Start of Block

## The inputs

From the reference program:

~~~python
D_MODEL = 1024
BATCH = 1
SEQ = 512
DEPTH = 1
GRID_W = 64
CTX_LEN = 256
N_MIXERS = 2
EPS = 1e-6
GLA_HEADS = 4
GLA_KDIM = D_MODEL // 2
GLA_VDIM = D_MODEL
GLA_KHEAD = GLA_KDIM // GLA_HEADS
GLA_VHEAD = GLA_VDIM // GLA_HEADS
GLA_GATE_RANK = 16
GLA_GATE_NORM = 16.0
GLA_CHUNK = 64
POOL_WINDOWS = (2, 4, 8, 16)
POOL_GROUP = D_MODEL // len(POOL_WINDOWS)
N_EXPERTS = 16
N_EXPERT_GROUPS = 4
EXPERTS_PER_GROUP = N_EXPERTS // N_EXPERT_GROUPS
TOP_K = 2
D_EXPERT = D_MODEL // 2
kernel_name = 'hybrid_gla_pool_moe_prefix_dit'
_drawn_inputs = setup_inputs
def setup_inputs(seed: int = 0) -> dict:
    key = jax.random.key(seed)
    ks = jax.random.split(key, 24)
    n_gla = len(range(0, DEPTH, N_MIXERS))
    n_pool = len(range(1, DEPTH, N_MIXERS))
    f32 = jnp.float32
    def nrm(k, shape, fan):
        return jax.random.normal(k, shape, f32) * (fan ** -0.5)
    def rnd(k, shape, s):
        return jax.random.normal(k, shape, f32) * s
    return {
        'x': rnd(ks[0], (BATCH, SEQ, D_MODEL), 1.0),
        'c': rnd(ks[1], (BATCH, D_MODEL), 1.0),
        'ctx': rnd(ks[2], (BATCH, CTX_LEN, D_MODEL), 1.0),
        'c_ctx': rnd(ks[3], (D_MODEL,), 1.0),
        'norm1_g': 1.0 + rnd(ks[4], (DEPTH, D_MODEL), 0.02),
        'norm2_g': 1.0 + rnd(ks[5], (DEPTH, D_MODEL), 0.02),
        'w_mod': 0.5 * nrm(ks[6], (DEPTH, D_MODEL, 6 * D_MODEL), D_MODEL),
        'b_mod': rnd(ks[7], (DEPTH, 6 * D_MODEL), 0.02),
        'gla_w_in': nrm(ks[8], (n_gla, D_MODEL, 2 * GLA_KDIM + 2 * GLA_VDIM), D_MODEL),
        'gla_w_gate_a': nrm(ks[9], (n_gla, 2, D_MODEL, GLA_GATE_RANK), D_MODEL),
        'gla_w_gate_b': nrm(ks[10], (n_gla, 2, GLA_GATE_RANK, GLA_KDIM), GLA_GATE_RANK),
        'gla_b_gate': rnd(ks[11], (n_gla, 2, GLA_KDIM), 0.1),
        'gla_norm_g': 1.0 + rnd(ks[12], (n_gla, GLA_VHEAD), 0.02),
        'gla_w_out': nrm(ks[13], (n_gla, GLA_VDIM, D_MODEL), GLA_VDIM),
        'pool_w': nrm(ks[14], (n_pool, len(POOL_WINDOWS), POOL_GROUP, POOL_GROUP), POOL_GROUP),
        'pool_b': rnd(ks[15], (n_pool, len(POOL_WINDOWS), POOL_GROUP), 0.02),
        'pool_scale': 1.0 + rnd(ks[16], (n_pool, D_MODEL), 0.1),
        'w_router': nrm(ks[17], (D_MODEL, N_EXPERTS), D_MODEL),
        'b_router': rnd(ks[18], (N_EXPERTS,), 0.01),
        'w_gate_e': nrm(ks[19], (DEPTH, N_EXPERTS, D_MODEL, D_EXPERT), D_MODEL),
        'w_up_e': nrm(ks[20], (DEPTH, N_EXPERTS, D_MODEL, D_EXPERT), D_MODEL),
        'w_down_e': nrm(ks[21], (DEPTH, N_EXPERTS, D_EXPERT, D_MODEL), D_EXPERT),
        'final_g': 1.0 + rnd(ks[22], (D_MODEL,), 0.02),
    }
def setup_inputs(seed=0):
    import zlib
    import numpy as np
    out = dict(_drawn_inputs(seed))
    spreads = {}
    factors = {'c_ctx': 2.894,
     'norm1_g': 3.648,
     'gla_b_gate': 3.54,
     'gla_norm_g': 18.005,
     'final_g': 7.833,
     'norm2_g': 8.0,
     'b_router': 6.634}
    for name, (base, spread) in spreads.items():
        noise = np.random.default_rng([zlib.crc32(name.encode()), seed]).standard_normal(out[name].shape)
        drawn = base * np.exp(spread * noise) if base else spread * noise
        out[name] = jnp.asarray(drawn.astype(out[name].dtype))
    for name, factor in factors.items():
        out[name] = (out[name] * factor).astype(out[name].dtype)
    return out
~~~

End of Block
Start of Block

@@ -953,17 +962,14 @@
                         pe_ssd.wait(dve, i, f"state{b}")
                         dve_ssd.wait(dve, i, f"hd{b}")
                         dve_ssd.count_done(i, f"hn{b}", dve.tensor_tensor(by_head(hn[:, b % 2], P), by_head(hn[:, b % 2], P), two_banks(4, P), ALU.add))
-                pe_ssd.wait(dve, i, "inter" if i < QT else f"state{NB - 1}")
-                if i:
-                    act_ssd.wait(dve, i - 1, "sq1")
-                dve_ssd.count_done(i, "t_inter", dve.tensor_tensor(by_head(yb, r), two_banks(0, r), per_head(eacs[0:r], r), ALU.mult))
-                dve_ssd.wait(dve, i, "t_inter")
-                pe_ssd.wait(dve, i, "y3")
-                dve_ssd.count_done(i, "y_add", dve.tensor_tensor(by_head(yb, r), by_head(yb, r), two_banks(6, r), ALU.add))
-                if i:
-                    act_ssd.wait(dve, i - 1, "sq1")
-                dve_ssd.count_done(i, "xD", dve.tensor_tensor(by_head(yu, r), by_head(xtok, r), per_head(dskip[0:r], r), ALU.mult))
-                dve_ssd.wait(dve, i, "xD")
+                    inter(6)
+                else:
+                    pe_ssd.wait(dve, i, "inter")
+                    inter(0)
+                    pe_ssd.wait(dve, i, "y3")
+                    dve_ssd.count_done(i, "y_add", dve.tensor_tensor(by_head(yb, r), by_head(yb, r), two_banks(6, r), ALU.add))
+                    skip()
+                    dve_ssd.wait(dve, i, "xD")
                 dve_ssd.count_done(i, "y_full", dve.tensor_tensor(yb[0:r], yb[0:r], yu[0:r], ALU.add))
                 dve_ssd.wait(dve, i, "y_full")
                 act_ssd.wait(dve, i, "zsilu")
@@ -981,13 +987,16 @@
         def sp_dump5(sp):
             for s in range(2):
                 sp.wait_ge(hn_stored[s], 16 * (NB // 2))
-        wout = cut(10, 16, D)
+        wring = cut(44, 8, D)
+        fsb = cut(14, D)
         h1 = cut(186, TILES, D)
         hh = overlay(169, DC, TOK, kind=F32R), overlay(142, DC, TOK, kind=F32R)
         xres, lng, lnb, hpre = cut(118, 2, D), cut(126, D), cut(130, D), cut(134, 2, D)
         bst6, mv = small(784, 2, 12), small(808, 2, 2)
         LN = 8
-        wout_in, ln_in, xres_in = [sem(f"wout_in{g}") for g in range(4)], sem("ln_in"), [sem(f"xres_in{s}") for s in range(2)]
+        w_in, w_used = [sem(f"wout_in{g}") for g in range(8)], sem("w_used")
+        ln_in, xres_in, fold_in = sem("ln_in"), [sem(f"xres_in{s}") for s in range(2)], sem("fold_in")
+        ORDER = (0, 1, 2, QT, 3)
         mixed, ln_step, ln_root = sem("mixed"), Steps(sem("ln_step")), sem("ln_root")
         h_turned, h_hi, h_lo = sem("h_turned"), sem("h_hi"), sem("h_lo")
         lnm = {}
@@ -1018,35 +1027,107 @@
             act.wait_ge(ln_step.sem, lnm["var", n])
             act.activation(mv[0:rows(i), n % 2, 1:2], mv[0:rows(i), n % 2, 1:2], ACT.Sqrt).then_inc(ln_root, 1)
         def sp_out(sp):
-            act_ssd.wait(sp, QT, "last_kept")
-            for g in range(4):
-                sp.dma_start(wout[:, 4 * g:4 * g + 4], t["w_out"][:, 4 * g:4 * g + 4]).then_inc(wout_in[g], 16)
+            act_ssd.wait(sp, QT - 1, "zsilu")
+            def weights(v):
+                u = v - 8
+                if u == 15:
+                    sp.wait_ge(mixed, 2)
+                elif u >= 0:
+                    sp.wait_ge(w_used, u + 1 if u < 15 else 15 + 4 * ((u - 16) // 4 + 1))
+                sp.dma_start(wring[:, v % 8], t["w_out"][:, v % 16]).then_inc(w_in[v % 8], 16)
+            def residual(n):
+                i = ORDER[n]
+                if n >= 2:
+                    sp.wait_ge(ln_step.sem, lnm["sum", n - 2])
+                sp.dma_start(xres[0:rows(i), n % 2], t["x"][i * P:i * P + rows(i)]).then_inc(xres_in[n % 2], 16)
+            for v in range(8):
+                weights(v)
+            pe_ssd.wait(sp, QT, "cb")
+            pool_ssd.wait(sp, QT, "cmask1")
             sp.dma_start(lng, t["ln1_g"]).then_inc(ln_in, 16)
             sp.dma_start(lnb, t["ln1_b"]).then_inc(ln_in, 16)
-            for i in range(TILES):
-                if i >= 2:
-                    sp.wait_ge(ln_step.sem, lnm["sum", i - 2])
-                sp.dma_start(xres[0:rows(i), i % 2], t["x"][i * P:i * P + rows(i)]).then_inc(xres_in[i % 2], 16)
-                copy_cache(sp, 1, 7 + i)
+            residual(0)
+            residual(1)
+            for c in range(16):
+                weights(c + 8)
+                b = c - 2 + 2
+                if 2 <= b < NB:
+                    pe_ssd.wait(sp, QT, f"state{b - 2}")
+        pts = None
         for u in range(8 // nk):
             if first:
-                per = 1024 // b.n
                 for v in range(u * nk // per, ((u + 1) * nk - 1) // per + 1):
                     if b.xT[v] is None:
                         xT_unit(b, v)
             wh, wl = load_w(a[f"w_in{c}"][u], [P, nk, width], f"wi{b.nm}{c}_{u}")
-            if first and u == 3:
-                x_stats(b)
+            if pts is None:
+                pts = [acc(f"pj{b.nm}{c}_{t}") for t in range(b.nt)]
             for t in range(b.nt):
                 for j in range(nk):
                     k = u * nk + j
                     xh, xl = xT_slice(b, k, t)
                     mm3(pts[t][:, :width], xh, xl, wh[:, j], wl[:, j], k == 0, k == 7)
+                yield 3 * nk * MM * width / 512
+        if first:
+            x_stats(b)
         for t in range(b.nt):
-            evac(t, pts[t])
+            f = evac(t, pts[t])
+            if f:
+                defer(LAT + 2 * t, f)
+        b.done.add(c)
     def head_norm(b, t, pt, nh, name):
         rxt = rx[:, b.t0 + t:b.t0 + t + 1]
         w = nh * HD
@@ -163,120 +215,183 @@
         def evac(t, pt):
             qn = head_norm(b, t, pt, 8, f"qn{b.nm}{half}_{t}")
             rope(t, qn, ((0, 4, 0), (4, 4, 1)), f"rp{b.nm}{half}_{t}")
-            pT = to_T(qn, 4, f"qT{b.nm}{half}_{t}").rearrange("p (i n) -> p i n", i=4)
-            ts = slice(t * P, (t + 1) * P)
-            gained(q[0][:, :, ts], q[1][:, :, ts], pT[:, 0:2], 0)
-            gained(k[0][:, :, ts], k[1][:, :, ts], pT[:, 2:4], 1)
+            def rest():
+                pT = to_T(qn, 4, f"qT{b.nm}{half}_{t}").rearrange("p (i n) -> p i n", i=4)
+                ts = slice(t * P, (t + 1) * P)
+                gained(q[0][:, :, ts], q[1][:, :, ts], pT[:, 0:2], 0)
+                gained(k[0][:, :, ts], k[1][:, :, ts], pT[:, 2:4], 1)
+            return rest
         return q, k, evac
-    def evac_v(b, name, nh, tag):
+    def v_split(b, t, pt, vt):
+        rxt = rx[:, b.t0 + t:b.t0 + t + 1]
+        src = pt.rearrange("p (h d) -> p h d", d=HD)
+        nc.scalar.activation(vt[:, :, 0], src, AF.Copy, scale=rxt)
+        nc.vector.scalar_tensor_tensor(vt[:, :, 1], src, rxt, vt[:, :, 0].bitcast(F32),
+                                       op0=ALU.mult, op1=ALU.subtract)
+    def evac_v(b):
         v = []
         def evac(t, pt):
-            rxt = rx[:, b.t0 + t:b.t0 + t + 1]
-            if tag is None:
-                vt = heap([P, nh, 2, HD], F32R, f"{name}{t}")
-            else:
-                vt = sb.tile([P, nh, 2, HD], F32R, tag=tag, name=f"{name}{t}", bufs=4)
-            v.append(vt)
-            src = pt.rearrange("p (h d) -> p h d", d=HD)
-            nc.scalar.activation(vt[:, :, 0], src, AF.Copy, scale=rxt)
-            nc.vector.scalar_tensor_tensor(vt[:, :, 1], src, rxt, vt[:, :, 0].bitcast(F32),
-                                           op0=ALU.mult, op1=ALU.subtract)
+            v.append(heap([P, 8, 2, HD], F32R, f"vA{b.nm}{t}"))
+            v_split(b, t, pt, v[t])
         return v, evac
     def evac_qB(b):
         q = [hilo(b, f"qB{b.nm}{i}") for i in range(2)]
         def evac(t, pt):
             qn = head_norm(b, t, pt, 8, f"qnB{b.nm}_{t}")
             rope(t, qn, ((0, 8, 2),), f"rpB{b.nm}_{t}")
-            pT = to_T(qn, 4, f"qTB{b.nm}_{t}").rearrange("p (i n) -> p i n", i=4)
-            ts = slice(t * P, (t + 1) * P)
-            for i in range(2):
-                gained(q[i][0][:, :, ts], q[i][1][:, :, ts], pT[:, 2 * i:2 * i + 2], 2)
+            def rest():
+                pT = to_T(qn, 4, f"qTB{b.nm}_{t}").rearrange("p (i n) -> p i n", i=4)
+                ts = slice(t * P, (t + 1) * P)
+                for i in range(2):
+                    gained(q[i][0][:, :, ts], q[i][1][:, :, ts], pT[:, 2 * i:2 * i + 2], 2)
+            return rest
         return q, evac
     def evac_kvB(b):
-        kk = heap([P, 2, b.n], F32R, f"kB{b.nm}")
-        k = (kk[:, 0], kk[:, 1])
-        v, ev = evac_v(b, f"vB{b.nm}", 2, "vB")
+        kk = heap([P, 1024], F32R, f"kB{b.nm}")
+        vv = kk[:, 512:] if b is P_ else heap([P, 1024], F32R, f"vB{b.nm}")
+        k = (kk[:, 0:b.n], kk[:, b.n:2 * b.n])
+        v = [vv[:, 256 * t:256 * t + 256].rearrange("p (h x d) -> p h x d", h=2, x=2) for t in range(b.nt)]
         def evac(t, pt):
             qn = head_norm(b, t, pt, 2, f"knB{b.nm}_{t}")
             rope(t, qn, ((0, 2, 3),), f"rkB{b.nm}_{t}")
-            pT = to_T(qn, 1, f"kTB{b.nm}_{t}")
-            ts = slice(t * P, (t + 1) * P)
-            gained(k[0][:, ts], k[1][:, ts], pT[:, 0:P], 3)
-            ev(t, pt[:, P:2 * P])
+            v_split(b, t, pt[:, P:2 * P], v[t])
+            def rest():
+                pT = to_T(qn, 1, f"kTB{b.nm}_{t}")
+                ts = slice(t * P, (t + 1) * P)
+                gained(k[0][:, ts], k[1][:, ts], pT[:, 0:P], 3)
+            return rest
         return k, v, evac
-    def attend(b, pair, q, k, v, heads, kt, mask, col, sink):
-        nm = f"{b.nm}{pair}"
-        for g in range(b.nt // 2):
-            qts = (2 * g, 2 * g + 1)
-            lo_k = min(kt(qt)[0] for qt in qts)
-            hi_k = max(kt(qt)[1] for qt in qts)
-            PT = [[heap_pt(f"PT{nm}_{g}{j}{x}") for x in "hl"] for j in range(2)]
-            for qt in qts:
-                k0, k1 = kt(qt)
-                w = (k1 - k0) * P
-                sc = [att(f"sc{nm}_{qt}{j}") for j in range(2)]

End of Block
Start of Block

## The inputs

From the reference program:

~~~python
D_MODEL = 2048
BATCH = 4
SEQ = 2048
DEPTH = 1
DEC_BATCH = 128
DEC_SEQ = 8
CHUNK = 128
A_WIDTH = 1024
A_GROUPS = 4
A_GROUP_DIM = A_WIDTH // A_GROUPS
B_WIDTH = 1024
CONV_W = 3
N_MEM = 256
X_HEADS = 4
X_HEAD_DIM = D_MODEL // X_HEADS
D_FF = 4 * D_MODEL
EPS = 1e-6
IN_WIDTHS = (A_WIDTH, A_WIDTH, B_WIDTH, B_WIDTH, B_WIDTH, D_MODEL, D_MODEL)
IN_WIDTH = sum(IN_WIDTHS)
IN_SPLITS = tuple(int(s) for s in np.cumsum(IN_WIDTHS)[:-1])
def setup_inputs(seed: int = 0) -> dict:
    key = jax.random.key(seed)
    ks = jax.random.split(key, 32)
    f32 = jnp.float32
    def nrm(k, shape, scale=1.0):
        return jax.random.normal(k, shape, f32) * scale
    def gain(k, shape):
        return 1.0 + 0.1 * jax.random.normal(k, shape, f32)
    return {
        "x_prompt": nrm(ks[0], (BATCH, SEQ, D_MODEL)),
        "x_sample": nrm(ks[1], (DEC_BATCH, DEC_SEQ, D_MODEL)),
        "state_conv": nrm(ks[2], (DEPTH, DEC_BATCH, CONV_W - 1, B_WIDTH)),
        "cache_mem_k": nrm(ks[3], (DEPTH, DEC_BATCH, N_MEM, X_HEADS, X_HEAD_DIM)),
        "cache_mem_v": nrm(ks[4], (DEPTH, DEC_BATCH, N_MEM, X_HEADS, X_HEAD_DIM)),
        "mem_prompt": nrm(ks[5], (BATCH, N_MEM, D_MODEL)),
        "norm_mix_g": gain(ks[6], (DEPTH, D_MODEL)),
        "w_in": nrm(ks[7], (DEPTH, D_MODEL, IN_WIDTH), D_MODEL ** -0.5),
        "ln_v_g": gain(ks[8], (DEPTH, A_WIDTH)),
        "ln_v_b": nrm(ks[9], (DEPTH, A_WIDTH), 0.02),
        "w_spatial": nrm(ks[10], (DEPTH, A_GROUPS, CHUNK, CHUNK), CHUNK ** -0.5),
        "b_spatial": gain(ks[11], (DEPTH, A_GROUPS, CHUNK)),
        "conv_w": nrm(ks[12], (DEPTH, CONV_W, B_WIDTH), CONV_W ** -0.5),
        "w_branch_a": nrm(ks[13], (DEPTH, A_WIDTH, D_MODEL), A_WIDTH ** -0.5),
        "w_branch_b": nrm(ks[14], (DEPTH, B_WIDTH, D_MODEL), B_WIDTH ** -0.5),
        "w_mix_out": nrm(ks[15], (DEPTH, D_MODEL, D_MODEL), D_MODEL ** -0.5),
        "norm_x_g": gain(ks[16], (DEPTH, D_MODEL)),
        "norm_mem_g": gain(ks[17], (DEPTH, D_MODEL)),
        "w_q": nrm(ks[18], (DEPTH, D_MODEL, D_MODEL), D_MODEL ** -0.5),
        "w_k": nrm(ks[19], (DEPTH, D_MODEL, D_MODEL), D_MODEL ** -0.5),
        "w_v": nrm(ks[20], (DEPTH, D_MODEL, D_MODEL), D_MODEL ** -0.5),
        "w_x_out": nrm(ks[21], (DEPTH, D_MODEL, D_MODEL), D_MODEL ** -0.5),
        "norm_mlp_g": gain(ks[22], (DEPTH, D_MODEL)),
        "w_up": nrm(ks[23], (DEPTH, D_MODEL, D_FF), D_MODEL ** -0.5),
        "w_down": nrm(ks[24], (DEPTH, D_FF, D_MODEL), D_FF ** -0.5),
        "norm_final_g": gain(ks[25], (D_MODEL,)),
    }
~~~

End of Block

* **Task to carry out**
Lines above that contain the string "mult" make up the answer.

* **Result of this exercise**
-                dve_ssd.count_done(i, "t_inter", dve.tensor_tensor(by_head(yb, r), two_banks(0, r), per_head(eacs[0:r], r), ALU.mult))
-                dve_ssd.count_done(i, "xD", dve.tensor_tensor(by_head(yu, r), by_head(xtok, r), per_head(dskip[0:r], r), ALU.mult))
+                                       op0=ALU.mult, op1=ALU.subtract)
-                                           op0=ALU.mult, op1=ALU.subtract)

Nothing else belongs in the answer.